### SUPPLIED INFORMATION

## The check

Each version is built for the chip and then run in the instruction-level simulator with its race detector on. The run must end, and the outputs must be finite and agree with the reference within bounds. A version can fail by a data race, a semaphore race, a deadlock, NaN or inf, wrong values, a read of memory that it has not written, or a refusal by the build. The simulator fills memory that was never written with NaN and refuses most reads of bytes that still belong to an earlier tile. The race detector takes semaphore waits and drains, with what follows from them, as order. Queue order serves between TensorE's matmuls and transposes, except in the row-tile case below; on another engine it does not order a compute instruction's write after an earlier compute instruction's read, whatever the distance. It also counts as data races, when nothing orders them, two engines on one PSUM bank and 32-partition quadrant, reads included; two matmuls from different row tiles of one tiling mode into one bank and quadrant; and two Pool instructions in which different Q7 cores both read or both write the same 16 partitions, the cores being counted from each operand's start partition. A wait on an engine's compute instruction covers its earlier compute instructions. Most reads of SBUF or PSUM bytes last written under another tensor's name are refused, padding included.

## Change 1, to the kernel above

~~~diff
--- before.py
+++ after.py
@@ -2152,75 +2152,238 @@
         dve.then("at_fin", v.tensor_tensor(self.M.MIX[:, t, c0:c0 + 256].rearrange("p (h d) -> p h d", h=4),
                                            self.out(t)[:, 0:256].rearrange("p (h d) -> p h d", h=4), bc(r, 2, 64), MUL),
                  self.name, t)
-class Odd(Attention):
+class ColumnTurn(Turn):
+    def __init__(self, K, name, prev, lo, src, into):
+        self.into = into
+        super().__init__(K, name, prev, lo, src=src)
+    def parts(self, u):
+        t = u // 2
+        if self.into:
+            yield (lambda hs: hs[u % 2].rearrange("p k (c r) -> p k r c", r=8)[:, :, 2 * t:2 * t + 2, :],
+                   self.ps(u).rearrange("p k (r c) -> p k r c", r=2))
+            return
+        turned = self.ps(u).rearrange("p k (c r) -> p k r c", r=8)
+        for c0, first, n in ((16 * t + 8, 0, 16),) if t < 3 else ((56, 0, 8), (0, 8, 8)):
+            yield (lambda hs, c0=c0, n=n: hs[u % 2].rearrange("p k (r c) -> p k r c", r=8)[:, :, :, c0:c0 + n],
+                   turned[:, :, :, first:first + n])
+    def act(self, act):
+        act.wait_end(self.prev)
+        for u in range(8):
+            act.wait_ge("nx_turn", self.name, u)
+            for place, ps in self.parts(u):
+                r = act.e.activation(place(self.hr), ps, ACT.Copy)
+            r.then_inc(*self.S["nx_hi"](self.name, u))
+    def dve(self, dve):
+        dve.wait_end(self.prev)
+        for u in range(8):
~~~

######

Reproduce each of the records word for word.

## The check

Each version is built for the chip and then run in the instruction-level simulator with its race detector on. The run must end, and the outputs must be finite and agree with the reference within bounds. A version can fail by a data race, a semaphore race, a deadlock, NaN or inf, wrong values, a read of memory that it has not written, or a refusal by the build. The simulator fills memory that was never written with NaN and refuses most reads of bytes that still belong to an earlier tile. The race detector takes semaphore waits and drains, with what follows from them, as order. Queue order serves between TensorE's matmuls and transposes, except in the row-tile case below; on another engine it does not order a compute instruction's write after an earlier compute instruction's read, whatever the distance. It also counts as data races, when nothing orders them, two engines on one PSUM bank and 32-partition quadrant, reads included; two matmuls from different row tiles of one tiling mode into one bank and quadrant; and two Pool instructions in which different Q7 cores both read or both write the same 16 partitions, the cores being counted from each operand's start partition. A wait on an engine's compute instruction covers its earlier compute instructions. Most reads of SBUF or PSUM bytes last written under another tensor's name are refused, padding included.

## Change 1, to the kernel above

~~~diff
--- before.py
+++ after.py
@@ -2152,75 +2152,238 @@
         dve.then("at_fin", v.tensor_tensor(self.M.MIX[:, t, c0:c0 + 256].rearrange("p (h d) -> p h d", h=4),
                                            self.out(t)[:, 0:256].rearrange("p (h d) -> p h d", h=4), bc(r, 2, 64), MUL),
                  self.name, t)
-class Odd(Attention):
+class ColumnTurn(Turn):
+    def __init__(self, K, name, prev, lo, src, into):
+        self.into = into
+        super().__init__(K, name, prev, lo, src=src)
+    def parts(self, u):
+        t = u // 2
+        if self.into:
+            yield (lambda hs: hs[u % 2].rearrange("p k (c r) -> p k r c", r=8)[:, :, 2 * t:2 * t + 2, :],
+                   self.ps(u).rearrange("p k (r c) -> p k r c", r=2))
+            return
+        turned = self.ps(u).rearrange("p k (c r) -> p k r c", r=8)
+        for c0, first, n in ((16 * t + 8, 0, 16),) if t < 3 else ((56, 0, 8), (0, 8, 8)):
+            yield (lambda hs, c0=c0, n=n: hs[u % 2].rearrange("p k (r c) -> p k r c", r=8)[:, :, :, c0:c0 + n],
+                   turned[:, :, :, first:first + n])
+    def act(self, act):
+        act.wait_end(self.prev)
+        for u in range(8):
+            act.wait_ge("nx_turn", self.name, u)
+            for place, ps in self.parts(u):
+                r = act.e.activation(place(self.hr), ps, ACT.Copy)
+            r.then_inc(*self.S["nx_hi"](self.name, u))
+    def dve(self, dve):
+        dve.wait_end(self.prev)
+        for u in range(8):
~~~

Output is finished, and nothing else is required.